Return each line of the data below that contains the string "range".

************

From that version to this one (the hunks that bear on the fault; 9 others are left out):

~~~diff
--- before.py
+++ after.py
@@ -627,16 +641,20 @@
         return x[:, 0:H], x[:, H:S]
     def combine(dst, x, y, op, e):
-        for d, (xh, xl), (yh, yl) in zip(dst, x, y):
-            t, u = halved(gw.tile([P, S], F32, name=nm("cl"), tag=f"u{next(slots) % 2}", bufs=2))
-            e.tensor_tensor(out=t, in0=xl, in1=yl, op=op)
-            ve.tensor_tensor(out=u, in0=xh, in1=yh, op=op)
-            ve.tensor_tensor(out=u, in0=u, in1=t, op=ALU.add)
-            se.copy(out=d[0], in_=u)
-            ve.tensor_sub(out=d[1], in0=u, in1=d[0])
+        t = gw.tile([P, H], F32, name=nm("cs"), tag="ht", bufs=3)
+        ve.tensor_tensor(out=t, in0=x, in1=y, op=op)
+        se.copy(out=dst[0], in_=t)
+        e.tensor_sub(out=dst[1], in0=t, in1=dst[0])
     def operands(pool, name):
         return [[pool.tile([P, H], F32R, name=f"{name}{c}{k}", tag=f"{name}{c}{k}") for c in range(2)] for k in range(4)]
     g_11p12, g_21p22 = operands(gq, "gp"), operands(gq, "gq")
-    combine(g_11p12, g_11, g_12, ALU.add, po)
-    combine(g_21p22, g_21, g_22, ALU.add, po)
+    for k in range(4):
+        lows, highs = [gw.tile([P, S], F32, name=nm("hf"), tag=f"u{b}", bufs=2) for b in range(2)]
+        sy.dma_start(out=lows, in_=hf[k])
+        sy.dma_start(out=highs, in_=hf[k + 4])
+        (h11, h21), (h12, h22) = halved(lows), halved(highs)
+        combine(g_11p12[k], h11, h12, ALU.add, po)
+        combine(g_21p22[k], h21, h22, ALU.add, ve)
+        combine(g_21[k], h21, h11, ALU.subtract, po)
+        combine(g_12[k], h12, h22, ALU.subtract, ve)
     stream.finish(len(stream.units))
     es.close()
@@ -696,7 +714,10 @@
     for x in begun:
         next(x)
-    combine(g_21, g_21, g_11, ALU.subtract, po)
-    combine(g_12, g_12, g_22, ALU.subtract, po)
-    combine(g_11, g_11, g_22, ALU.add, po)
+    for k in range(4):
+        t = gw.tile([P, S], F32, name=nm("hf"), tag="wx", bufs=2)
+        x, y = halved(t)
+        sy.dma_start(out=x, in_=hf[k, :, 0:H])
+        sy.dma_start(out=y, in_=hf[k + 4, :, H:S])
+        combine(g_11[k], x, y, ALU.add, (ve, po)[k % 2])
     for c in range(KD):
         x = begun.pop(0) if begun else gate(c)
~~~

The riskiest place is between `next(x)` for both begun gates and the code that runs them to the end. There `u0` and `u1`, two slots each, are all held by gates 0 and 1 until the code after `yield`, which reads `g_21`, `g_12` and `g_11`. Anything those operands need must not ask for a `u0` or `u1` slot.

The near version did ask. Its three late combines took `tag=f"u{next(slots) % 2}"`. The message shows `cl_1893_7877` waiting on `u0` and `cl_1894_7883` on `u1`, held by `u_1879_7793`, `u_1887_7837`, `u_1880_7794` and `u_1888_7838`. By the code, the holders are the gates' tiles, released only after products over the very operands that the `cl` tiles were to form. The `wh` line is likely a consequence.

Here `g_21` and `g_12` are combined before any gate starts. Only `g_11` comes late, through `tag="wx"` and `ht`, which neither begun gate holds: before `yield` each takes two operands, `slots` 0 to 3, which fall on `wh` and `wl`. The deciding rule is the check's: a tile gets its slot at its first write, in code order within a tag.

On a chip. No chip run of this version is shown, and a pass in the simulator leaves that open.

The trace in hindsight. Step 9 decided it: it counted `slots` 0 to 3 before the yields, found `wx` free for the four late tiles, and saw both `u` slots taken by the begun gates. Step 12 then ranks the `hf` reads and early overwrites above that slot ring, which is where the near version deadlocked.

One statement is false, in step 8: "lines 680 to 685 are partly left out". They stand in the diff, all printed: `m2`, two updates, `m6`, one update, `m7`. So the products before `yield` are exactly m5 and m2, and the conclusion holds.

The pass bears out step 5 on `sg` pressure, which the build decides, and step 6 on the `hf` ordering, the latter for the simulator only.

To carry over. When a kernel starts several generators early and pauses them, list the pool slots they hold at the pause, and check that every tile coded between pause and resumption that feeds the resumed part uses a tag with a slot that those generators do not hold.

************

Answer to this exercise:
         return [[pool.tile([P, H], F32R, name=f"{name}{c}{k}", tag=f"{name}{c}{k}") for c in range(2)] for k in range(4)]
+    for k in range(4):
+        lows, highs = [gw.tile([P, S], F32, name=nm("hf"), tag=f"u{b}", bufs=2) for b in range(2)]
+    for k in range(4):
     for c in range(KD):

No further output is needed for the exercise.